• [EXERCISE OBJECTIVE]
Write out the records word for word.

• [RECORDED DATA]
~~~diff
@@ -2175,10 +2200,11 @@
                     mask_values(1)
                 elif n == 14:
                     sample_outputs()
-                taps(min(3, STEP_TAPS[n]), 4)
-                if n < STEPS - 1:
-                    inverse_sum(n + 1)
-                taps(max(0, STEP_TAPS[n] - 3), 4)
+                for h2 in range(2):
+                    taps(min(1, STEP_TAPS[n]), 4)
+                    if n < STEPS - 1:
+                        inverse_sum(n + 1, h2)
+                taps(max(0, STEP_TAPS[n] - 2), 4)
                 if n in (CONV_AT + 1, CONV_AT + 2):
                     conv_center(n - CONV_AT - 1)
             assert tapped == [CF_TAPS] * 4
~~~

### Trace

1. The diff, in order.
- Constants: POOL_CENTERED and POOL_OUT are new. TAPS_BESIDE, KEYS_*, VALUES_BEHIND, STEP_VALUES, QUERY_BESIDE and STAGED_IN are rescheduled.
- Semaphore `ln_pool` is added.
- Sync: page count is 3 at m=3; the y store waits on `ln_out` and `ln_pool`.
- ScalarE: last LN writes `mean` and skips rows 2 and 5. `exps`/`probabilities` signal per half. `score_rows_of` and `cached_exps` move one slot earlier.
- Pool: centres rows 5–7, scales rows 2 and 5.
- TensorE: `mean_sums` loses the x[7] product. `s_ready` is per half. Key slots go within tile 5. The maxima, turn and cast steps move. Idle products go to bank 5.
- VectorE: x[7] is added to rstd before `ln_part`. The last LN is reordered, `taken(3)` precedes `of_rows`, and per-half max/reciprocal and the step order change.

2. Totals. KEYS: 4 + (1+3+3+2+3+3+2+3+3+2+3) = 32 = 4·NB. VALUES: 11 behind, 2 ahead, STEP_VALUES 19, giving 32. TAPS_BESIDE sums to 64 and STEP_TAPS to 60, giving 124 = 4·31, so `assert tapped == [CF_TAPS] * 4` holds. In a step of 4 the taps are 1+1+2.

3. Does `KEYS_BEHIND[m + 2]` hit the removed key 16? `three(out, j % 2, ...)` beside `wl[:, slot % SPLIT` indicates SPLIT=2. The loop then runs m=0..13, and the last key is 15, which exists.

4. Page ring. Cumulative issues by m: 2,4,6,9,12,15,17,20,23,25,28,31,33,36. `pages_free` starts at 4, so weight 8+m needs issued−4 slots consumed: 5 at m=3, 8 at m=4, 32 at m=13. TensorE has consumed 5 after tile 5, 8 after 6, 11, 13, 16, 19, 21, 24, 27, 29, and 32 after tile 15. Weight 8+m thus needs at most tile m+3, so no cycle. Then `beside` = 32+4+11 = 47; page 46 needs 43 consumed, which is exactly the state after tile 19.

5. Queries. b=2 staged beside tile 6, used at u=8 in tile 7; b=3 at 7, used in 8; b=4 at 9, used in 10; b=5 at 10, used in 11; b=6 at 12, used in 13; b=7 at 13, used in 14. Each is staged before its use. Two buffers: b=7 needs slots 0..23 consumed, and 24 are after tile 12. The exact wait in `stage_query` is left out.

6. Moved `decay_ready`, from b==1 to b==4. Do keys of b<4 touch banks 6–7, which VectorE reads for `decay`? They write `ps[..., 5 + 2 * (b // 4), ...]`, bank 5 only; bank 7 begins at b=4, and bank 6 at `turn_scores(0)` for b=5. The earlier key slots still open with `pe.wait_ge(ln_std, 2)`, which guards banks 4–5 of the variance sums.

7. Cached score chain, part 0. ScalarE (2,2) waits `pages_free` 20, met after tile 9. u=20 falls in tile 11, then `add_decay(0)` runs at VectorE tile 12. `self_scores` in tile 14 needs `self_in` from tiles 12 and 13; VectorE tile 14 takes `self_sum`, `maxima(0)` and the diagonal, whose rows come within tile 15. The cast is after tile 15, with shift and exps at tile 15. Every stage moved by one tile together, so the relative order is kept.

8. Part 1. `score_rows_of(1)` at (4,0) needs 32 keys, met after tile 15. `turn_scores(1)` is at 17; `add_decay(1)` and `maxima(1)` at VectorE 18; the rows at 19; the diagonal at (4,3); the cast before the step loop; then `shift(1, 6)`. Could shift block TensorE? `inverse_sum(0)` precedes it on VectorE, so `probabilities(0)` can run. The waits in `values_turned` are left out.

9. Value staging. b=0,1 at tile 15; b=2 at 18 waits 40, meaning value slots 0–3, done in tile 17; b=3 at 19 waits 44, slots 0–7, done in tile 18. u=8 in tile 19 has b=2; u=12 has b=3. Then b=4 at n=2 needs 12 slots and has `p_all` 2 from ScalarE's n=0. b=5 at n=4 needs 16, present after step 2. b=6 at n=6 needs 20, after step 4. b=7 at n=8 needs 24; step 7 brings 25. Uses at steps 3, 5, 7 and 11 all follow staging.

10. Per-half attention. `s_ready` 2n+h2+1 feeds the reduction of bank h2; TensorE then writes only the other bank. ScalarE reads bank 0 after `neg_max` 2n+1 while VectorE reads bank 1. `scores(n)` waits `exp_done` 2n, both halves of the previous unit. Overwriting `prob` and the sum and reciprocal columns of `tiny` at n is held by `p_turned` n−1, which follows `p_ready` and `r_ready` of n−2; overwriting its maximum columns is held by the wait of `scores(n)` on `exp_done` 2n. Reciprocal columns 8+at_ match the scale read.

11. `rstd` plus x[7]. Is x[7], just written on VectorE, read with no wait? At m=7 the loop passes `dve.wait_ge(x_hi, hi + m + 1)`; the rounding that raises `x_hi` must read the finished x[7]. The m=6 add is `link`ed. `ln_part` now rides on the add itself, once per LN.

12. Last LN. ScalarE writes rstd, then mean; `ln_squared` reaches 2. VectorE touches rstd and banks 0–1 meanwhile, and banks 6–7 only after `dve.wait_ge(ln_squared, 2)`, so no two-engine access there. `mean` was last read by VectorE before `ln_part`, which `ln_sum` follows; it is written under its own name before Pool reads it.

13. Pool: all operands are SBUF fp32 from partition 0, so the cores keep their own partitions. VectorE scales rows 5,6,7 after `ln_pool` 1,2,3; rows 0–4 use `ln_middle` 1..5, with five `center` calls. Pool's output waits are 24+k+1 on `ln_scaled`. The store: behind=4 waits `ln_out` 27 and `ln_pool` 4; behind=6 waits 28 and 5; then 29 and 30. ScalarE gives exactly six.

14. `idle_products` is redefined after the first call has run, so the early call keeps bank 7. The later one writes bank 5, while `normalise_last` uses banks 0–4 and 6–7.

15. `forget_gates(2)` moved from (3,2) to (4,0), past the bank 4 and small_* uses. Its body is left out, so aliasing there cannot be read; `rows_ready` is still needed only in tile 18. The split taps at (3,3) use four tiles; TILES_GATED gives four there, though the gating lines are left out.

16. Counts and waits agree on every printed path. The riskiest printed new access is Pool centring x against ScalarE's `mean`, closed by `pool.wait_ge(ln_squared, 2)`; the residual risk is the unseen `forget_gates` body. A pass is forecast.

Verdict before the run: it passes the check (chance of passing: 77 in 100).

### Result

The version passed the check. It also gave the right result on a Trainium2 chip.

• [FINISHED EXERCISE]
~~~diff
@@ -2175,10 +2200,11 @@
                     mask_values(1)
                 elif n == 14:
                     sample_outputs()
-                taps(min(3, STEP_TAPS[n]), 4)
-                if n < STEPS - 1:
-                    inverse_sum(n + 1)
-                taps(max(0, STEP_TAPS[n] - 3), 4)
+                for h2 in range(2):
+                    taps(min(1, STEP_TAPS[n]), 4)
+                    if n < STEPS - 1:
+                        inverse_sum(n + 1, h2)
+                taps(max(0, STEP_TAPS[n] - 2), 4)
                 if n in (CONV_AT + 1, CONV_AT + 2):
                     conv_center(n - CONV_AT - 1)
             assert tapped == [CF_TAPS] * 4
~~~

### Trace

1. The diff, in order.
- Constants: POOL_CENTERED and POOL_OUT are new. TAPS_BESIDE, KEYS_*, VALUES_BEHIND, STEP_VALUES, QUERY_BESIDE and STAGED_IN are rescheduled.
- Semaphore `ln_pool` is added.
- Sync: page count is 3 at m=3; the y store waits on `ln_out` and `ln_pool`.
- ScalarE: last LN writes `mean` and skips rows 2 and 5. `exps`/`probabilities` signal per half. `score_rows_of` and `cached_exps` move one slot earlier.
- Pool: centres rows 5–7, scales rows 2 and 5.
- TensorE: `mean_sums` loses the x[7] product. `s_ready` is per half. Key slots go within tile 5. The maxima, turn and cast steps move. Idle products go to bank 5.
- VectorE: x[7] is added to rstd before `ln_part`. The last LN is reordered, `taken(3)` precedes `of_rows`, and per-half max/reciprocal and the step order change.

2. Totals. KEYS: 4 + (1+3+3+2+3+3+2+3+3+2+3) = 32 = 4·NB. VALUES: 11 behind, 2 ahead, STEP_VALUES 19, giving 32. TAPS_BESIDE sums to 64 and STEP_TAPS to 60, giving 124 = 4·31, so `assert tapped == [CF_TAPS] * 4` holds. In a step of 4 the taps are 1+1+2.

3. Does `KEYS_BEHIND[m + 2]` hit the removed key 16? `three(out, j % 2, ...)` beside `wl[:, slot % SPLIT` indicates SPLIT=2. The loop then runs m=0..13, and the last key is 15, which exists.

4. Page ring. Cumulative issues by m: 2,4,6,9,12,15,17,20,23,25,28,31,33,36. `pages_free` starts at 4, so weight 8+m needs issued−4 slots consumed: 5 at m=3, 8 at m=4, 32 at m=13. TensorE has consumed 5 after tile 5, 8 after 6, 11, 13, 16, 19, 21, 24, 27, 29, and 32 after tile 15. Weight 8+m thus needs at most tile m+3, so no cycle. Then `beside` = 32+4+11 = 47; page 46 needs 43 consumed, which is exactly the state after tile 19.

5. Queries. b=2 staged beside tile 6, used at u=8 in tile 7; b=3 at 7, used in 8; b=4 at 9, used in 10; b=5 at 10, used in 11; b=6 at 12, used in 13; b=7 at 13, used in 14. Each is staged before its use. Two buffers: b=7 needs slots 0..23 consumed, and 24 are after tile 12. The exact wait in `stage_query` is left out.

6. Moved `decay_ready`, from b==1 to b==4. Do keys of b<4 touch banks 6–7, which VectorE reads for `decay`? They write `ps[..., 5 + 2 * (b // 4), ...]`, bank 5 only; bank 7 begins at b=4, and bank 6 at `turn_scores(0)` for b=5. The earlier key slots still open with `pe.wait_ge(ln_std, 2)`, which guards banks 4–5 of the variance sums.

7. Cached score chain, part 0. ScalarE (2,2) waits `pages_free` 20, met after tile 9. u=20 falls in tile 11, then `add_decay(0)` runs at VectorE tile 12. `self_scores` in tile 14 needs `self_in` from tiles 12 and 13; VectorE tile 14 takes `self_sum`, `maxima(0)` and the diagonal, whose rows come within tile 15. The cast is after tile 15, with shift and exps at tile 15. Every stage moved by one tile together, so the relative order is kept.

8. Part 1. `score_rows_of(1)` at (4,0) needs 32 keys, met after tile 15. `turn_scores(1)` is at 17; `add_decay(1)` and `maxima(1)` at VectorE 18; the rows at 19; the diagonal at (4,3); the cast before the step loop; then `shift(1, 6)`. Could shift block TensorE? `inverse_sum(0)` precedes it on VectorE, so `probabilities(0)` can run. The waits in `values_turned` are left out.

9. Value staging. b=0,1 at tile 15; b=2 at 18 waits 40, meaning value slots 0–3, done in tile 17; b=3 at 19 waits 44, slots 0–7, done in tile 18. u=8 in tile 19 has b=2; u=12 has b=3. Then b=4 at n=2 needs 12 slots and has `p_all` 2 from ScalarE's n=0. b=5 at n=4 needs 16, present after step 2. b=6 at n=6 needs 20, after step 4. b=7 at n=8 needs 24; step 7 brings 25. Uses at steps 3, 5, 7 and 11 all follow staging.

10. Per-half attention. `s_ready` 2n+h2+1 feeds the reduction of bank h2; TensorE then writes only the other bank. ScalarE reads bank 0 after `neg_max` 2n+1 while VectorE reads bank 1. `scores(n)` waits `exp_done` 2n, both halves of the previous unit. Overwriting `prob` and the sum and reciprocal columns of `tiny` at n is held by `p_turned` n−1, which follows `p_ready` and `r_ready` of n−2; overwriting its maximum columns is held by the wait of `scores(n)` on `exp_done` 2n. Reciprocal columns 8+at_ match the scale read.

11. `rstd` plus x[7]. Is x[7], just written on VectorE, read with no wait? At m=7 the loop passes `dve.wait_ge(x_hi, hi + m + 1)`; the rounding that raises `x_hi` must read the finished x[7]. The m=6 add is `link`ed. `ln_part` now rides on the add itself, once per LN.

12. Last LN. ScalarE writes rstd, then mean; `ln_squared` reaches 2. VectorE touches rstd and banks 0–1 meanwhile, and banks 6–7 only after `dve.wait_ge(ln_squared, 2)`, so no two-engine access there. `mean` was last read by VectorE before `ln_part`, which `ln_sum` follows; it is written under its own name before Pool reads it.

13. Pool: all operands are SBUF fp32 from partition 0, so the cores keep their own partitions. VectorE scales rows 5,6,7 after `ln_pool` 1,2,3; rows 0–4 use `ln_middle` 1..5, with five `center` calls. Pool's output waits are 24+k+1 on `ln_scaled`. The store: behind=4 waits `ln_out` 27 and `ln_pool` 4; behind=6 waits 28 and 5; then 29 and 30. ScalarE gives exactly six.

14. `idle_products` is redefined after the first call has run, so the early call keeps bank 7. The later one writes bank 5, while `normalise_last` uses banks 0–4 and 6–7.

15. `forget_gates(2)` moved from (3,2) to (4,0), past the bank 4 and small_* uses. Its body is left out, so aliasing there cannot be read; `rows_ready` is still needed only in tile 18. The split taps at (3,3) use four tiles; TILES_GATED gives four there, though the gating lines are left out.

16. Counts and waits agree on every printed path. The riskiest printed new access is Pool centring x against ScalarE's `mean`, closed by `pool.wait_ge(ln_squared, 2)`; the residual risk is the unseen `forget_gates` body. A pass is forecast.

Verdict before the run: it passes the check (chance of passing: 77 in 100).

### Result

The version passed the check. It also gave the right result on a Trainium2 chip.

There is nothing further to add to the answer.